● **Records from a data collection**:
*** Begin section ***

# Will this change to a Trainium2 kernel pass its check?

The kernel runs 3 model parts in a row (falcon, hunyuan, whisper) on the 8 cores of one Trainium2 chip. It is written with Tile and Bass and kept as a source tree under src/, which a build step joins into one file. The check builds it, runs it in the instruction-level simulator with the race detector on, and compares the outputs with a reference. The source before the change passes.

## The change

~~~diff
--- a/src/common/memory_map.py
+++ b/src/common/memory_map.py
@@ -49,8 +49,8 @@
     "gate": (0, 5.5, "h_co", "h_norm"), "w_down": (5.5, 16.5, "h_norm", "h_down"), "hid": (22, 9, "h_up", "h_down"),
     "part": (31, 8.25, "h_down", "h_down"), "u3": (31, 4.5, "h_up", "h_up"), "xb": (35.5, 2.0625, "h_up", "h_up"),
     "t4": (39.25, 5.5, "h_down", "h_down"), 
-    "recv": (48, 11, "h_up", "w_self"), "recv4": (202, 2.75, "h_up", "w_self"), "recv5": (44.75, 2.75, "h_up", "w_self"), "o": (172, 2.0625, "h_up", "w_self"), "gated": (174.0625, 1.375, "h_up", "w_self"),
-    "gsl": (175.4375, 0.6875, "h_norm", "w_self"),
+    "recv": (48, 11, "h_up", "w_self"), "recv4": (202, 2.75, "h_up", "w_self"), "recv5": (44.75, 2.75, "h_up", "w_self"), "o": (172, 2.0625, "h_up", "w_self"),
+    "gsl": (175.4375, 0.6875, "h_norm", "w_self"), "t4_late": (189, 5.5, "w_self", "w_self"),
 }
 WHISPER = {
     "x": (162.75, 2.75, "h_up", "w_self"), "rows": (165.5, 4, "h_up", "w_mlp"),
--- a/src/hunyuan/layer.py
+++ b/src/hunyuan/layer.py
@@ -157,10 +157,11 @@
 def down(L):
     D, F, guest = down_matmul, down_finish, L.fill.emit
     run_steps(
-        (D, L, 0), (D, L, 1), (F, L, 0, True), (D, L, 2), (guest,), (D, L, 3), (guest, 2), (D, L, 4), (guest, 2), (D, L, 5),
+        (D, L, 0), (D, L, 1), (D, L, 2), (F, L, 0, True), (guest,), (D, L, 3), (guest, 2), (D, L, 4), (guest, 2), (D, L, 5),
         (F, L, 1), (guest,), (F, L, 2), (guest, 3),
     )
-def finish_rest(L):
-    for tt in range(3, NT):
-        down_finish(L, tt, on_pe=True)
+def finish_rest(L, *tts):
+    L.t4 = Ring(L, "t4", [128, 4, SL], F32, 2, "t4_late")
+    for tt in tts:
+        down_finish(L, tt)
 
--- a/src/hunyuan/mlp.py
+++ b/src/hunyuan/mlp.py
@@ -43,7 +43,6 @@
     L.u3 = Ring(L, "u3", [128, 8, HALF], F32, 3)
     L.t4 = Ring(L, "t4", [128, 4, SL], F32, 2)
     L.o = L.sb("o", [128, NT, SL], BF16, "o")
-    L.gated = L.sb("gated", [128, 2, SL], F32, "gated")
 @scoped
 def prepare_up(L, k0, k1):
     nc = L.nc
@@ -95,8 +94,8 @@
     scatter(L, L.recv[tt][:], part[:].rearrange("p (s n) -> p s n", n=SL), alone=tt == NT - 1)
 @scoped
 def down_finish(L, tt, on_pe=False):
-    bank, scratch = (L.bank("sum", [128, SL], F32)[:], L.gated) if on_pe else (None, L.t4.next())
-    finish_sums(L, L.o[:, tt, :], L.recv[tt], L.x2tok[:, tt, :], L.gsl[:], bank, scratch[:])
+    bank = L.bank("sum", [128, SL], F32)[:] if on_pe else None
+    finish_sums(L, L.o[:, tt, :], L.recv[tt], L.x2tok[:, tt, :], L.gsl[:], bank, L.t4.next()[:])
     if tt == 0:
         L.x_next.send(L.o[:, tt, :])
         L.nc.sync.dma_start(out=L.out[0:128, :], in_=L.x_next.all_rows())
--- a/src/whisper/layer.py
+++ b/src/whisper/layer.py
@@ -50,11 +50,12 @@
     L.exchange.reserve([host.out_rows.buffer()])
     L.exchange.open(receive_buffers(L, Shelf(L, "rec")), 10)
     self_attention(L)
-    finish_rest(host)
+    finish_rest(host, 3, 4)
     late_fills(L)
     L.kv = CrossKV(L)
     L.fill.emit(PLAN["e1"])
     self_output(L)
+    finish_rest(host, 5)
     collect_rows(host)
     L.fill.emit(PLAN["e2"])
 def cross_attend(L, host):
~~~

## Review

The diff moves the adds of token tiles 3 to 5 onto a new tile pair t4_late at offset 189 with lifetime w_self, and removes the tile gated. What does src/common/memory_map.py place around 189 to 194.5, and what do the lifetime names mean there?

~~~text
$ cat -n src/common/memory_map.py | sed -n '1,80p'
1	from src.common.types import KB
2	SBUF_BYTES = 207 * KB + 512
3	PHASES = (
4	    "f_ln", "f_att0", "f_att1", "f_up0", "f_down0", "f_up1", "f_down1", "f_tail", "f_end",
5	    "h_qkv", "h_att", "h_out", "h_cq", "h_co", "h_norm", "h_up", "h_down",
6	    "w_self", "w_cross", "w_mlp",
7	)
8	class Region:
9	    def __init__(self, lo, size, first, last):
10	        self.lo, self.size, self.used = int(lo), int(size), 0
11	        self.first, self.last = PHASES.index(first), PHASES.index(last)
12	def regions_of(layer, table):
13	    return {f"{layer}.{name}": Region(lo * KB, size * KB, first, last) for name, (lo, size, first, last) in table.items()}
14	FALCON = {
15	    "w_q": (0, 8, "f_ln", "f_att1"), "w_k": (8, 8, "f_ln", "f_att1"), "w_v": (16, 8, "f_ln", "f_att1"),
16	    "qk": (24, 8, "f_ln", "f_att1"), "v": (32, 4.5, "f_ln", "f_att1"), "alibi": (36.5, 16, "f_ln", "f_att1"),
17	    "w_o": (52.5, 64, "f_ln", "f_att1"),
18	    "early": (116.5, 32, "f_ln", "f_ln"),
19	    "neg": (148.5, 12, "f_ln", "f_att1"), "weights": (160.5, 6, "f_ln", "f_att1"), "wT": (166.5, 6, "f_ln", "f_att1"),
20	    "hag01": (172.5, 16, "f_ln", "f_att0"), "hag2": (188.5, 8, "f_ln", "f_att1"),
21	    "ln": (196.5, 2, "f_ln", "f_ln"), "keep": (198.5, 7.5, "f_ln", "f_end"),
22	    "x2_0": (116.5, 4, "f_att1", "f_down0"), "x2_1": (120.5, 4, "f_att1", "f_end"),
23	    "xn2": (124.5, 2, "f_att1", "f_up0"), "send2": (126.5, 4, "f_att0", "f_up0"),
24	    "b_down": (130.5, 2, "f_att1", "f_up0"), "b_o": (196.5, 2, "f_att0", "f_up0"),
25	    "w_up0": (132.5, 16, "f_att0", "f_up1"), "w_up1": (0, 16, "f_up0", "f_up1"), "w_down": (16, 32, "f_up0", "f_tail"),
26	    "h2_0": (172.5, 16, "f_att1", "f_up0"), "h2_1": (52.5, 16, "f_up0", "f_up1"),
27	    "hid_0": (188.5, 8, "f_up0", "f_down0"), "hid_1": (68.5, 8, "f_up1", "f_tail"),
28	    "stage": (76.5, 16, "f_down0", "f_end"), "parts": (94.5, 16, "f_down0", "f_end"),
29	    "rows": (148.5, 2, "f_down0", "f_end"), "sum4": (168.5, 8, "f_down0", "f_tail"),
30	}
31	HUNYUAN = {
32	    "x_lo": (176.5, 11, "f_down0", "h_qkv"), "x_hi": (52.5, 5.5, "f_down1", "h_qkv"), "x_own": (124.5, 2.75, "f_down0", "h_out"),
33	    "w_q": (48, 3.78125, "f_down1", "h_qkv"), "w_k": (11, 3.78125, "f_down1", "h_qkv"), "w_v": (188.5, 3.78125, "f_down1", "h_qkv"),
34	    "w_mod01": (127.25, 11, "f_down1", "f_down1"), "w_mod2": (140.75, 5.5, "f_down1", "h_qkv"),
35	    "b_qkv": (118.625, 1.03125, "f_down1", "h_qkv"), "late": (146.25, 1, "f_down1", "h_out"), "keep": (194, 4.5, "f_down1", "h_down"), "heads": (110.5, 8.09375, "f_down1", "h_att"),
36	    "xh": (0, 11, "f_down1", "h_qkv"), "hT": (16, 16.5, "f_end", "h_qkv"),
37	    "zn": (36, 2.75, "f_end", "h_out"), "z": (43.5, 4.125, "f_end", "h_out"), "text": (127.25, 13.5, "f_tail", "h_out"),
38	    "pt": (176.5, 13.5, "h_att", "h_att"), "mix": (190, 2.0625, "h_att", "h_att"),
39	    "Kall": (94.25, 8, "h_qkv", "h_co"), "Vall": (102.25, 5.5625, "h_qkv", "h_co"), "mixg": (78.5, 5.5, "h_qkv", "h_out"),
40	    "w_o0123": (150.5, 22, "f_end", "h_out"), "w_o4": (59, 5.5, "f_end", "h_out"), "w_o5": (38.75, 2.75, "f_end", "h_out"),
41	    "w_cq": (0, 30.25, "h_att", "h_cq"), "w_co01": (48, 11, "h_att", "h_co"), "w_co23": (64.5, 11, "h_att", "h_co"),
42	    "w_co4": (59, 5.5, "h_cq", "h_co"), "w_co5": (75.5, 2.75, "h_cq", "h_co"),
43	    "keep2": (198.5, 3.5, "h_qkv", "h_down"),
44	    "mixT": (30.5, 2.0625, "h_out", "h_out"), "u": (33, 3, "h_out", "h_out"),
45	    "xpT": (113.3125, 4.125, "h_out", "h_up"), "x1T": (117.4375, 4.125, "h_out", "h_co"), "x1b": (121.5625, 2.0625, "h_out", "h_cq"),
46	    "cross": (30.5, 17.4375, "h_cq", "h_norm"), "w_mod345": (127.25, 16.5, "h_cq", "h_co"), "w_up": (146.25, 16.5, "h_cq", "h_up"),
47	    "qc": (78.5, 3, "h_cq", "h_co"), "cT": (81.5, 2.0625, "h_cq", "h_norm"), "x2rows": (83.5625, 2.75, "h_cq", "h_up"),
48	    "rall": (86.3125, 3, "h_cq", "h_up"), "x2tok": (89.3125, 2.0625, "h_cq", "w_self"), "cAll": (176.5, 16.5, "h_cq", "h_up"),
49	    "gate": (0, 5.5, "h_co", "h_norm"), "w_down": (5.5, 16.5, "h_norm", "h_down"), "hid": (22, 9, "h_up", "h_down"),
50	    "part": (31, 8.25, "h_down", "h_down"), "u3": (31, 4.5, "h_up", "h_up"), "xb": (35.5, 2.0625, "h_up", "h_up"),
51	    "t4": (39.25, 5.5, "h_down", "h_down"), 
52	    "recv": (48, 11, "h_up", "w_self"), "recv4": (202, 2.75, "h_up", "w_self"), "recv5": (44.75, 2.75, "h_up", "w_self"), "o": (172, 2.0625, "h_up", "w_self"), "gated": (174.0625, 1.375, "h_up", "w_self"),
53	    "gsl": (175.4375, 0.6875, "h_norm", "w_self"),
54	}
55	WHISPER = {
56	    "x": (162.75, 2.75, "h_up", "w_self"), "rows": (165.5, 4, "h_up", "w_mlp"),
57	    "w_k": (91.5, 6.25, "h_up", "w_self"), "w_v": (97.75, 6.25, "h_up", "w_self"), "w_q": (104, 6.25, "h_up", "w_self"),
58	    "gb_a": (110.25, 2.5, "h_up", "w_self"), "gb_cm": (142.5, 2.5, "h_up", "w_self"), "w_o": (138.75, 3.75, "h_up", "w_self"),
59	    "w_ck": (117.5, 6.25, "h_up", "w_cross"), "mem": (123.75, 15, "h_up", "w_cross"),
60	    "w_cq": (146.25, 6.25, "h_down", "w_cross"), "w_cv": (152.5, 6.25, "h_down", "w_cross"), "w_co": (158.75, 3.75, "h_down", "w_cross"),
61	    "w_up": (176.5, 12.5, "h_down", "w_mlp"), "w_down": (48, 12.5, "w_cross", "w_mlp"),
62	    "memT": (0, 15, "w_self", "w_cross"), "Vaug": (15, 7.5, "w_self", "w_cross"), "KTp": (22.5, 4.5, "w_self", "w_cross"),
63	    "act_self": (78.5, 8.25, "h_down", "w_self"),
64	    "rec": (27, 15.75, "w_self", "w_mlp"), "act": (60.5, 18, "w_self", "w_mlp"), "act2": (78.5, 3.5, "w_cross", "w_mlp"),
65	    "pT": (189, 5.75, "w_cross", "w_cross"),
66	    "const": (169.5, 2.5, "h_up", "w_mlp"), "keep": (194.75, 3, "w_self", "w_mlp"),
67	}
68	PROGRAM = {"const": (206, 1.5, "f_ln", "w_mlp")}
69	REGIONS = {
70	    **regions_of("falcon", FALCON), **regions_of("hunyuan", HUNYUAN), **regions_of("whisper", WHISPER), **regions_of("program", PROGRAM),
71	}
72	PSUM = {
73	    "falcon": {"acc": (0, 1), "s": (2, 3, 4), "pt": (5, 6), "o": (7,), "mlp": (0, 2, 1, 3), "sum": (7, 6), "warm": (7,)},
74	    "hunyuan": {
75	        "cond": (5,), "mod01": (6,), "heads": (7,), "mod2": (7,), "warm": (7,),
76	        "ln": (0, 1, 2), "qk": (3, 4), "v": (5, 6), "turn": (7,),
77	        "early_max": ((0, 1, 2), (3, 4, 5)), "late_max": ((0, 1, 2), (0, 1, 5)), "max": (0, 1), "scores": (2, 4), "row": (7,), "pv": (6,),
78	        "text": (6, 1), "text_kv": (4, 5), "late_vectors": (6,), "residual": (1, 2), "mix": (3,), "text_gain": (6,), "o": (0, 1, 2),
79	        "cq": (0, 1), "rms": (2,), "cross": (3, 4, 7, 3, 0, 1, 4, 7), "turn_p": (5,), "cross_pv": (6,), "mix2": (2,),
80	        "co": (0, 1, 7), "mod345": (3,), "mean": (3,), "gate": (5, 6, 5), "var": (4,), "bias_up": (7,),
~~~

*** End section ***

● **Activity**:
Once you have found every line above holding the word "scratch", copy those lines.

● **Task answer**:
-    bank, scratch = (L.bank("sum", [128, SL], F32)[:], L.gated) if on_pe else (None, L.t4.next())
-    finish_sums(L, L.o[:, tt, :], L.recv[tt], L.x2tok[:, tt, :], L.gsl[:], bank, scratch[:])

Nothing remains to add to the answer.